ASSIGNED TASK: Your answer should consist solely of the lines from the first line of the data through the line with "--- a/src/ditl/plan.py", each reproduced exactly.

DATA UNDER STUDY:
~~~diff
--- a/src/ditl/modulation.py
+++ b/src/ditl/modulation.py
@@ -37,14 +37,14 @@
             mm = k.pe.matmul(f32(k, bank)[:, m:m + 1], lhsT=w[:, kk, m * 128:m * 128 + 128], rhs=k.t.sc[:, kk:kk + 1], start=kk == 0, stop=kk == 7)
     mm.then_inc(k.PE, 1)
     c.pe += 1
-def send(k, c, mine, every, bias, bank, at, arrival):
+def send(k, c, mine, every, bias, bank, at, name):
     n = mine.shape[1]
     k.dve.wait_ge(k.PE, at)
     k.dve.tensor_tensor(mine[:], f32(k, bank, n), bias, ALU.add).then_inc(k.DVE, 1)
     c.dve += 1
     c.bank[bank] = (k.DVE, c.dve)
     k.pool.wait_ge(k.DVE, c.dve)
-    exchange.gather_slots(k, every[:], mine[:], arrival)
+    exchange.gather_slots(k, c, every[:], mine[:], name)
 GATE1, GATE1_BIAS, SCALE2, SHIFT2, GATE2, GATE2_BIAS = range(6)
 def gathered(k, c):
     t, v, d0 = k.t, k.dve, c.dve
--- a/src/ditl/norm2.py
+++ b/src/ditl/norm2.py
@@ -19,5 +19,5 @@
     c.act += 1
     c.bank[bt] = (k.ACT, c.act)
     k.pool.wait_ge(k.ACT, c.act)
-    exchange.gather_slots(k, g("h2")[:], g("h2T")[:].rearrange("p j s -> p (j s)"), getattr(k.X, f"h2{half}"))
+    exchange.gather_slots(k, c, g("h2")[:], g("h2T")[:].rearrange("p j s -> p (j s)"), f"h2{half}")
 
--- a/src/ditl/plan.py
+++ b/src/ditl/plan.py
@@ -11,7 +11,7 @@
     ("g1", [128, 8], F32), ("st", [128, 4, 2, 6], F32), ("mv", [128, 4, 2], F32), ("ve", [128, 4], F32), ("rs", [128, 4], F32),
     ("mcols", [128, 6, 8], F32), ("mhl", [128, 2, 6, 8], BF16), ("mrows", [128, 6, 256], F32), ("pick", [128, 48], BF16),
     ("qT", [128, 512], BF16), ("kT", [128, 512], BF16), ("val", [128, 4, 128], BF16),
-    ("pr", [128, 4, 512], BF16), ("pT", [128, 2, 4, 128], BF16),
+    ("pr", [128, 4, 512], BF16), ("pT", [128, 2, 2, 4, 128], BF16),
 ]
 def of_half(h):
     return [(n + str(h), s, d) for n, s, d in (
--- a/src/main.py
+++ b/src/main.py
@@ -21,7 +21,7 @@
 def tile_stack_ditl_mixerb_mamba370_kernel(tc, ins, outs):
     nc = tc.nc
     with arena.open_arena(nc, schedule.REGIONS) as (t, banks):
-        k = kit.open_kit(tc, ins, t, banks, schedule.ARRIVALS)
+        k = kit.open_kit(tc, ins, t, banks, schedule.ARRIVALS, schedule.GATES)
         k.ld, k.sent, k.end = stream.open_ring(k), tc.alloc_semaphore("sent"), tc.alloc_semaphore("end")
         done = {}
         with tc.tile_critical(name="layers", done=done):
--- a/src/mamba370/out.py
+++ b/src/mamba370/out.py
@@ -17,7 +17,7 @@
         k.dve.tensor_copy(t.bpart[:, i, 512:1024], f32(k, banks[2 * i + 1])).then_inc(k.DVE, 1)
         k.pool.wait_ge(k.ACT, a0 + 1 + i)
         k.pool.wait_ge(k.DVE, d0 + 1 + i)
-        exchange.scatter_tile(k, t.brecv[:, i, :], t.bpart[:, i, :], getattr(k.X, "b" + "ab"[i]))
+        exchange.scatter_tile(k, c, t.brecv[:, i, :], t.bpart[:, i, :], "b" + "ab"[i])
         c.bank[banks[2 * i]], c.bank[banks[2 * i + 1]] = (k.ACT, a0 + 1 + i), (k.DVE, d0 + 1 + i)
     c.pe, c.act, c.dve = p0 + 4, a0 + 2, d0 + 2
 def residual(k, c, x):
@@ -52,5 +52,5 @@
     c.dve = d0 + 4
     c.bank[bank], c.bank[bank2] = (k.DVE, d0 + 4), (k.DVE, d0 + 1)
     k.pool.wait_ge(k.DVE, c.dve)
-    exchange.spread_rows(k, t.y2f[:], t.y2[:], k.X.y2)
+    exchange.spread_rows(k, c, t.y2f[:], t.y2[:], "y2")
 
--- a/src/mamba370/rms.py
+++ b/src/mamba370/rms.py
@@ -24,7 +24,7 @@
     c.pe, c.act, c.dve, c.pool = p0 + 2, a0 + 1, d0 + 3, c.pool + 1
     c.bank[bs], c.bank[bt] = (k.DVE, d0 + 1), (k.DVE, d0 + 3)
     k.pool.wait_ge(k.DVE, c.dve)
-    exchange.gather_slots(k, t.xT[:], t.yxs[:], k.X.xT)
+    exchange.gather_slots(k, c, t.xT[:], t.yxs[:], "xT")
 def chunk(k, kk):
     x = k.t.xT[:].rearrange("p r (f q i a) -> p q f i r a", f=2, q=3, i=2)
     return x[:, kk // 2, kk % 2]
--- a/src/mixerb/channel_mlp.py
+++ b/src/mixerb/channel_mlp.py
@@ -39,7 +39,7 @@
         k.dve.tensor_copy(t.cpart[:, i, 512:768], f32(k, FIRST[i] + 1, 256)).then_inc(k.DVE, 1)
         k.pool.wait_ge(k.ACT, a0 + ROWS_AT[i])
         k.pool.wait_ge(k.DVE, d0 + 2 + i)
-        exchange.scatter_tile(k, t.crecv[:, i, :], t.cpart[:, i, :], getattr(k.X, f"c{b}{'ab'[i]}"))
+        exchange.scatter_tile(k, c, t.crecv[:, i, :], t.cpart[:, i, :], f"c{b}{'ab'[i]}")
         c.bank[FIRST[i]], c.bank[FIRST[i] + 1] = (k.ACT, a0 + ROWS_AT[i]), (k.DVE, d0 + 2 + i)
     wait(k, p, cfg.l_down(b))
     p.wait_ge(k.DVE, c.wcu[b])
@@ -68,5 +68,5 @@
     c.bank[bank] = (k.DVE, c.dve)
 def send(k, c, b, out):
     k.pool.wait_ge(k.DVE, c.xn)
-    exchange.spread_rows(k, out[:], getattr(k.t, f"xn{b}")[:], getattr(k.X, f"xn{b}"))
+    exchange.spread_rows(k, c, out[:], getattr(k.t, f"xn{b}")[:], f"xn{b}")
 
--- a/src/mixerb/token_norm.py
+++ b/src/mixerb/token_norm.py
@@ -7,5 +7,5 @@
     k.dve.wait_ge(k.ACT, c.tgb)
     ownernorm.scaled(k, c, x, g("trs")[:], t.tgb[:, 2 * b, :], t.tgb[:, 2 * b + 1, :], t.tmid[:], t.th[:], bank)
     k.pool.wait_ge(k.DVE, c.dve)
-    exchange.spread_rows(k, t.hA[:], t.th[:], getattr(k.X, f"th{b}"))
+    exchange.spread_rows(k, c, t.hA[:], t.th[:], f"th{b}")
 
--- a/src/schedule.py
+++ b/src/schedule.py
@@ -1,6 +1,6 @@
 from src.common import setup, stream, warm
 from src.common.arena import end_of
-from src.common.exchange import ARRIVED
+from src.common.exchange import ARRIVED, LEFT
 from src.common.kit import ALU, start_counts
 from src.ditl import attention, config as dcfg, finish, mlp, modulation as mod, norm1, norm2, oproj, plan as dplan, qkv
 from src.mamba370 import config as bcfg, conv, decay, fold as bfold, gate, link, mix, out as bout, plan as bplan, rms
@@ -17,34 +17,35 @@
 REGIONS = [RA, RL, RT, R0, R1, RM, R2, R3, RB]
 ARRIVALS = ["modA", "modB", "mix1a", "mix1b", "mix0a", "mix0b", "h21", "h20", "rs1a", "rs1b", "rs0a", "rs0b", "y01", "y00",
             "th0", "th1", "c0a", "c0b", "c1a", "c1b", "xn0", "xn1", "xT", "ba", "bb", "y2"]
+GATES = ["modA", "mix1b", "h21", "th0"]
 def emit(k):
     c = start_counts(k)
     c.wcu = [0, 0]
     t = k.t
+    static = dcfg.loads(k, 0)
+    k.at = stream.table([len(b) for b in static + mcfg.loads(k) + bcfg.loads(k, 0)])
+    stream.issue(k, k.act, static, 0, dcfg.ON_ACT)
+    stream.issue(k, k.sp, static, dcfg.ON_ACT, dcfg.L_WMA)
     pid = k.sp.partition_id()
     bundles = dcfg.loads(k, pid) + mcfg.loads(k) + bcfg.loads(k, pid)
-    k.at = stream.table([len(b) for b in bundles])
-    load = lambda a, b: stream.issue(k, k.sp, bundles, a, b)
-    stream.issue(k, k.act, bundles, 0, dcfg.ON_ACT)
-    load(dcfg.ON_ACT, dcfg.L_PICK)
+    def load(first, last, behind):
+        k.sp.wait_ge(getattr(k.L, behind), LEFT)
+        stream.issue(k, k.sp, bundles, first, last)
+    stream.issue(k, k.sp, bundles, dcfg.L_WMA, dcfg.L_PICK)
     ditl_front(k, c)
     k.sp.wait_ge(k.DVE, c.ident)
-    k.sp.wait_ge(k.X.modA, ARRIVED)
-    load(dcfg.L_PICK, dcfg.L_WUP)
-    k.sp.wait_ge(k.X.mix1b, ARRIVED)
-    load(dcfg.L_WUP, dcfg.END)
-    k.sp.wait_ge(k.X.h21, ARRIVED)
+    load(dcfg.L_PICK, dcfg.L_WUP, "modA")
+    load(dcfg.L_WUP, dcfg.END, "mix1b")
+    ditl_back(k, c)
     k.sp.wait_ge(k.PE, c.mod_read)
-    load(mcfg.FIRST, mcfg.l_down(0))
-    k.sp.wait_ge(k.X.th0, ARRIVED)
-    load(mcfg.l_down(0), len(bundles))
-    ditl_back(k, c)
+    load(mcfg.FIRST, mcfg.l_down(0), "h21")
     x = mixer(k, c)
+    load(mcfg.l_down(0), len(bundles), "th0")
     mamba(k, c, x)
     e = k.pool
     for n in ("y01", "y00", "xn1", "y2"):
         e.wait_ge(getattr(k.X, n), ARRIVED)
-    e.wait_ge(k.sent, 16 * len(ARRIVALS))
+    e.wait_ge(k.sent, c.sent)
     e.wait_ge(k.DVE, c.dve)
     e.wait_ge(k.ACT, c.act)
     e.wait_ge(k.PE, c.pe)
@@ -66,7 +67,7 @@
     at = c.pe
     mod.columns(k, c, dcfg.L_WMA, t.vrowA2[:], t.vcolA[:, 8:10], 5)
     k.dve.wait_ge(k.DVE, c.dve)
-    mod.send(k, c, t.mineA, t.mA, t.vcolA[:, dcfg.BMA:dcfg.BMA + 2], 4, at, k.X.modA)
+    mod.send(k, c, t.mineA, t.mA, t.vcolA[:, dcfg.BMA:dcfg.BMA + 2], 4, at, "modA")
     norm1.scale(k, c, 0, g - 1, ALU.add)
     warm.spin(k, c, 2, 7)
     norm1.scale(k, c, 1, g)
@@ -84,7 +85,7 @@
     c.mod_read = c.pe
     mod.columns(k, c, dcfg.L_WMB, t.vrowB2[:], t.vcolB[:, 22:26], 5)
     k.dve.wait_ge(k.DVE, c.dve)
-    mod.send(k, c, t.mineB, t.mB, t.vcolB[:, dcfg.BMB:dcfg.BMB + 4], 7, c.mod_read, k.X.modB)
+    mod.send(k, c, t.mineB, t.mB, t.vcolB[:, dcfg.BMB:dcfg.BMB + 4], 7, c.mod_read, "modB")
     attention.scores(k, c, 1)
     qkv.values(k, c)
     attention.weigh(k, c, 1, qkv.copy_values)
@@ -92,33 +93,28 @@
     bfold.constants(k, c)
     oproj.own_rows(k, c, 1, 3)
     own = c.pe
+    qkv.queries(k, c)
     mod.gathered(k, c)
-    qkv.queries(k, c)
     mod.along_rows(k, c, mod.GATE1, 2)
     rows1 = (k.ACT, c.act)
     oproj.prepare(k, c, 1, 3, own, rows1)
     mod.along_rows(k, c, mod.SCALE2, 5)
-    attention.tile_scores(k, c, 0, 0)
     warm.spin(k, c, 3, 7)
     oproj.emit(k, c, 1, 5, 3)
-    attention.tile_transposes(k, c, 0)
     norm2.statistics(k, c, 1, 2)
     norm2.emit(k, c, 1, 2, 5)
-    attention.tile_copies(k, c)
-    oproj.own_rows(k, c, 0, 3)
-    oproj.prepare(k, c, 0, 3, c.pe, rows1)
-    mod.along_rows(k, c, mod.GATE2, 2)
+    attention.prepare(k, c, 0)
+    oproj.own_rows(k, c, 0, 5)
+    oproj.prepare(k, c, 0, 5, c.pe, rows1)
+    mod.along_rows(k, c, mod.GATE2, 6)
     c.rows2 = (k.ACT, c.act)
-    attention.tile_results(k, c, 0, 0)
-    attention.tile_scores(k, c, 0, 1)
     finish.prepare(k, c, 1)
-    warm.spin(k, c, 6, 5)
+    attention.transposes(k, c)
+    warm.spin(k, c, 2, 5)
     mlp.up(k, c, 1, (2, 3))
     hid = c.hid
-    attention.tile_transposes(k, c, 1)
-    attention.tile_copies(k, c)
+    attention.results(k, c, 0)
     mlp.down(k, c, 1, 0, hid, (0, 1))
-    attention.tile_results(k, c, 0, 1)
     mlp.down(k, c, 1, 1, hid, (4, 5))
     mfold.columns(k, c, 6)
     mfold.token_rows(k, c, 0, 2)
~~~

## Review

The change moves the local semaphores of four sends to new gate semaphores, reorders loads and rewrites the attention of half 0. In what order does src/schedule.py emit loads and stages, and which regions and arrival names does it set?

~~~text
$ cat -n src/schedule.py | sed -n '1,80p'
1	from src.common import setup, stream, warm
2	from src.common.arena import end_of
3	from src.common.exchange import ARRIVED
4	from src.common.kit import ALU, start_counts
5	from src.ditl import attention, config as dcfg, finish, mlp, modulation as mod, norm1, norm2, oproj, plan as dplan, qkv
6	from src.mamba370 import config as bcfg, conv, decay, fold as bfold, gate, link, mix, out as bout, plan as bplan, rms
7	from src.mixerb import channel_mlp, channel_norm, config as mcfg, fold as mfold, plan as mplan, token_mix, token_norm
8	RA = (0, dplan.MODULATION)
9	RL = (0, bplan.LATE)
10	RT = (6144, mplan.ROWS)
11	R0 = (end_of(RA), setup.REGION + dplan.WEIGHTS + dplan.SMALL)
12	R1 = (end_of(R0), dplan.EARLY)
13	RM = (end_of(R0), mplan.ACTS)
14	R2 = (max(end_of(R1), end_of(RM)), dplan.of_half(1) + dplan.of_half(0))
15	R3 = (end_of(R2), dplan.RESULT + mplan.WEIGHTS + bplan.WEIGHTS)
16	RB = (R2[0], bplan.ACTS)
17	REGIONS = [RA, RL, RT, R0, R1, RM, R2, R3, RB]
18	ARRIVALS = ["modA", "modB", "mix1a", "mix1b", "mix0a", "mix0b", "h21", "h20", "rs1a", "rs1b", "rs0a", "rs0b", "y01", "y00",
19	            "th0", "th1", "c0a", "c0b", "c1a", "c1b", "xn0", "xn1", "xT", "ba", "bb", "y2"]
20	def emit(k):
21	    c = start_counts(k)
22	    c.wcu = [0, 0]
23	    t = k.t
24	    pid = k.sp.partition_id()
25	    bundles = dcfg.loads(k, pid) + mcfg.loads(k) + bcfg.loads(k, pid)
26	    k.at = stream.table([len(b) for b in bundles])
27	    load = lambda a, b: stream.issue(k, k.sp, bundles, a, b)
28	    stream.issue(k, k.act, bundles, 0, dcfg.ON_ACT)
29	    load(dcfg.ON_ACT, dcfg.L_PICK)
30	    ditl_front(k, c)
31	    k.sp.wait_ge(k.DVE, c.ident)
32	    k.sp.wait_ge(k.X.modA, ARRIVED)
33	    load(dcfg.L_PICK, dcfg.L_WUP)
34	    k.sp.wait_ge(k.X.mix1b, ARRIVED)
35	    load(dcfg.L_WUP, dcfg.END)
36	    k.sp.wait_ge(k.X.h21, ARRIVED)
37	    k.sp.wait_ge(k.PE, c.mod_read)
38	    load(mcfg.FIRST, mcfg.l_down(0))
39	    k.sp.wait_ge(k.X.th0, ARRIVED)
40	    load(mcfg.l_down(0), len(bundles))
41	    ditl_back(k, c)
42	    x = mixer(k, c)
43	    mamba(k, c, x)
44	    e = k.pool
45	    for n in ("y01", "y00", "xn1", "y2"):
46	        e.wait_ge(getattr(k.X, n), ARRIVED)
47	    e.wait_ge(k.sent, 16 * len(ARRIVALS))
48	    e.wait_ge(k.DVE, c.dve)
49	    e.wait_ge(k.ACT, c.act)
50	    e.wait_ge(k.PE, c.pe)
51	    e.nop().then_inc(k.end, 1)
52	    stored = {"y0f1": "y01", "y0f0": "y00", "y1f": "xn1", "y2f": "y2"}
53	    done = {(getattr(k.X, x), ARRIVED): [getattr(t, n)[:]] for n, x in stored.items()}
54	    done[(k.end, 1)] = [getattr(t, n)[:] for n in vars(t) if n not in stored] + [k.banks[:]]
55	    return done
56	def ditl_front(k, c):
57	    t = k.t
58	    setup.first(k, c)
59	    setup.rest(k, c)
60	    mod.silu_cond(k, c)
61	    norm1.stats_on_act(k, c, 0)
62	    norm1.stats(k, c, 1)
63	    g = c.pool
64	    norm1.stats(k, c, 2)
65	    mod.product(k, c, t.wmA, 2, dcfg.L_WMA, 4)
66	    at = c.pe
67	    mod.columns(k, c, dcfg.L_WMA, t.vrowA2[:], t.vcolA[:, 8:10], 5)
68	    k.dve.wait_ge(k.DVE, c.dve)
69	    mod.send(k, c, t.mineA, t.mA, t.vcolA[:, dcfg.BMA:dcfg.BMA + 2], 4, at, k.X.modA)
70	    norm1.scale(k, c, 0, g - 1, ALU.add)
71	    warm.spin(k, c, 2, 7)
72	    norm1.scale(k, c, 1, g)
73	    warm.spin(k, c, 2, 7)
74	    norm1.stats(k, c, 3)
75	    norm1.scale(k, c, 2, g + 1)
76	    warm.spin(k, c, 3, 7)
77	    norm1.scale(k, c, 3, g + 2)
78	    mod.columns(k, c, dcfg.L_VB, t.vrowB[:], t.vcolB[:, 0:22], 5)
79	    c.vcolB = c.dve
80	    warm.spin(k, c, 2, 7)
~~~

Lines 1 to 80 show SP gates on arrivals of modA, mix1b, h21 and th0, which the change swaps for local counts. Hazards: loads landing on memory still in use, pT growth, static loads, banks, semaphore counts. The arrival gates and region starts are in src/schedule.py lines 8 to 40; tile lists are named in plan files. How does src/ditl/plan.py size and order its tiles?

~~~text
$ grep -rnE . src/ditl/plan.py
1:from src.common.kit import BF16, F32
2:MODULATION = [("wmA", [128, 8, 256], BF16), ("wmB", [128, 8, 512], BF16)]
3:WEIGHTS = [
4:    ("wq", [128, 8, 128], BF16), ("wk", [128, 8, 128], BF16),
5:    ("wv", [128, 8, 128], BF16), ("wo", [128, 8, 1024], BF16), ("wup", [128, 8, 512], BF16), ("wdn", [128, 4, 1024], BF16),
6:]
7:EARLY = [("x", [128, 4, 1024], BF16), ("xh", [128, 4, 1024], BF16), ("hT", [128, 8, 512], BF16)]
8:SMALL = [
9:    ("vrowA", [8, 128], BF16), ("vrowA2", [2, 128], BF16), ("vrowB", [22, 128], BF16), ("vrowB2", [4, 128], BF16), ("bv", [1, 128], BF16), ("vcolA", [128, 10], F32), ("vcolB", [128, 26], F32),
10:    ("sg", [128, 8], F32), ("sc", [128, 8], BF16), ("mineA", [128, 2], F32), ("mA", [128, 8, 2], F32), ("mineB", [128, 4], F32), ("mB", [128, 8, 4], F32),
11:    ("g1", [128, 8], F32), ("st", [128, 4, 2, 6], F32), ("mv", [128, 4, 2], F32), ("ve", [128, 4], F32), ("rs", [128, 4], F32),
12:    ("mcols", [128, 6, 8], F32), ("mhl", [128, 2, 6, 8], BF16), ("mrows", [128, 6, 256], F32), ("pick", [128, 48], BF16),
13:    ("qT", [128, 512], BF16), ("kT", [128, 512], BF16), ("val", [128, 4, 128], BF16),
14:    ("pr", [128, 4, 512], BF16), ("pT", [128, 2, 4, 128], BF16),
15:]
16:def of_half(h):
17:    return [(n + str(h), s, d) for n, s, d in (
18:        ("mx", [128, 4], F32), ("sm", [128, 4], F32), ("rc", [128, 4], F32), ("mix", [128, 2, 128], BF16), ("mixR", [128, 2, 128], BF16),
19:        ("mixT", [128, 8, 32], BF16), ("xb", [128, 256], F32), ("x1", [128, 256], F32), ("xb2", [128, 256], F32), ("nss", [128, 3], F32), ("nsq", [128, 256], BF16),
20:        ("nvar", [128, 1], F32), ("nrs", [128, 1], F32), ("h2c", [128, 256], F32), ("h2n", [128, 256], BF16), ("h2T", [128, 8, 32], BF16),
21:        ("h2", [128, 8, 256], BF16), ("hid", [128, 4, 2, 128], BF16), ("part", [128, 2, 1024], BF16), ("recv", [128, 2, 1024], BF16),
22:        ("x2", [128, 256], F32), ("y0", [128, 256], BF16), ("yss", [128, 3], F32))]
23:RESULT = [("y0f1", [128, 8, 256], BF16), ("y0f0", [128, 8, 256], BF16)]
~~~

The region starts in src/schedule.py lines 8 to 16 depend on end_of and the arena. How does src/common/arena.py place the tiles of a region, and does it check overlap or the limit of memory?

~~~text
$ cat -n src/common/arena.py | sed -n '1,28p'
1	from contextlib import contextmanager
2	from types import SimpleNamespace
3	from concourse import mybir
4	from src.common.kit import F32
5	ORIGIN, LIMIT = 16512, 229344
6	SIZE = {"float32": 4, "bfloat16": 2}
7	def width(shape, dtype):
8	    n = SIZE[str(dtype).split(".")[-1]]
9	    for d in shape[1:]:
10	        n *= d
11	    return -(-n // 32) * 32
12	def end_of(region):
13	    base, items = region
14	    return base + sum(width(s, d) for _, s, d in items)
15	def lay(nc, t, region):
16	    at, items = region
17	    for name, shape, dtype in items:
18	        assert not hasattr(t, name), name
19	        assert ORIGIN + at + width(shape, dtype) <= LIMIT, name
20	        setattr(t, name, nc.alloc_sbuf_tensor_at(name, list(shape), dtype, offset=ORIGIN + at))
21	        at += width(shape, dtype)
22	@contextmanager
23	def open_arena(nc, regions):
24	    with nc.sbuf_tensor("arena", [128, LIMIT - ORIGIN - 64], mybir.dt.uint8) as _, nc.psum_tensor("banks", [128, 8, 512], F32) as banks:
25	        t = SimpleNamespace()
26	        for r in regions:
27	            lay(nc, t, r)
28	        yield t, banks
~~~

RESPONSE TO THIS EXERCISE:
~~~diff
--- a/src/ditl/modulation.py
+++ b/src/ditl/modulation.py
@@ -37,14 +37,14 @@
             mm = k.pe.matmul(f32(k, bank)[:, m:m + 1], lhsT=w[:, kk, m * 128:m * 128 + 128], rhs=k.t.sc[:, kk:kk + 1], start=kk == 0, stop=kk == 7)
     mm.then_inc(k.PE, 1)
     c.pe += 1
-def send(k, c, mine, every, bias, bank, at, arrival):
+def send(k, c, mine, every, bias, bank, at, name):
     n = mine.shape[1]
     k.dve.wait_ge(k.PE, at)
     k.dve.tensor_tensor(mine[:], f32(k, bank, n), bias, ALU.add).then_inc(k.DVE, 1)
     c.dve += 1
     c.bank[bank] = (k.DVE, c.dve)
     k.pool.wait_ge(k.DVE, c.dve)
-    exchange.gather_slots(k, every[:], mine[:], arrival)
+    exchange.gather_slots(k, c, every[:], mine[:], name)
 GATE1, GATE1_BIAS, SCALE2, SHIFT2, GATE2, GATE2_BIAS = range(6)
 def gathered(k, c):
     t, v, d0 = k.t, k.dve, c.dve
--- a/src/ditl/norm2.py
+++ b/src/ditl/norm2.py
@@ -19,5 +19,5 @@
     c.act += 1
     c.bank[bt] = (k.ACT, c.act)
     k.pool.wait_ge(k.ACT, c.act)
-    exchange.gather_slots(k, g("h2")[:], g("h2T")[:].rearrange("p j s -> p (j s)"), getattr(k.X, f"h2{half}"))
+    exchange.gather_slots(k, c, g("h2")[:], g("h2T")[:].rearrange("p j s -> p (j s)"), f"h2{half}")
 
--- a/src/ditl/plan.py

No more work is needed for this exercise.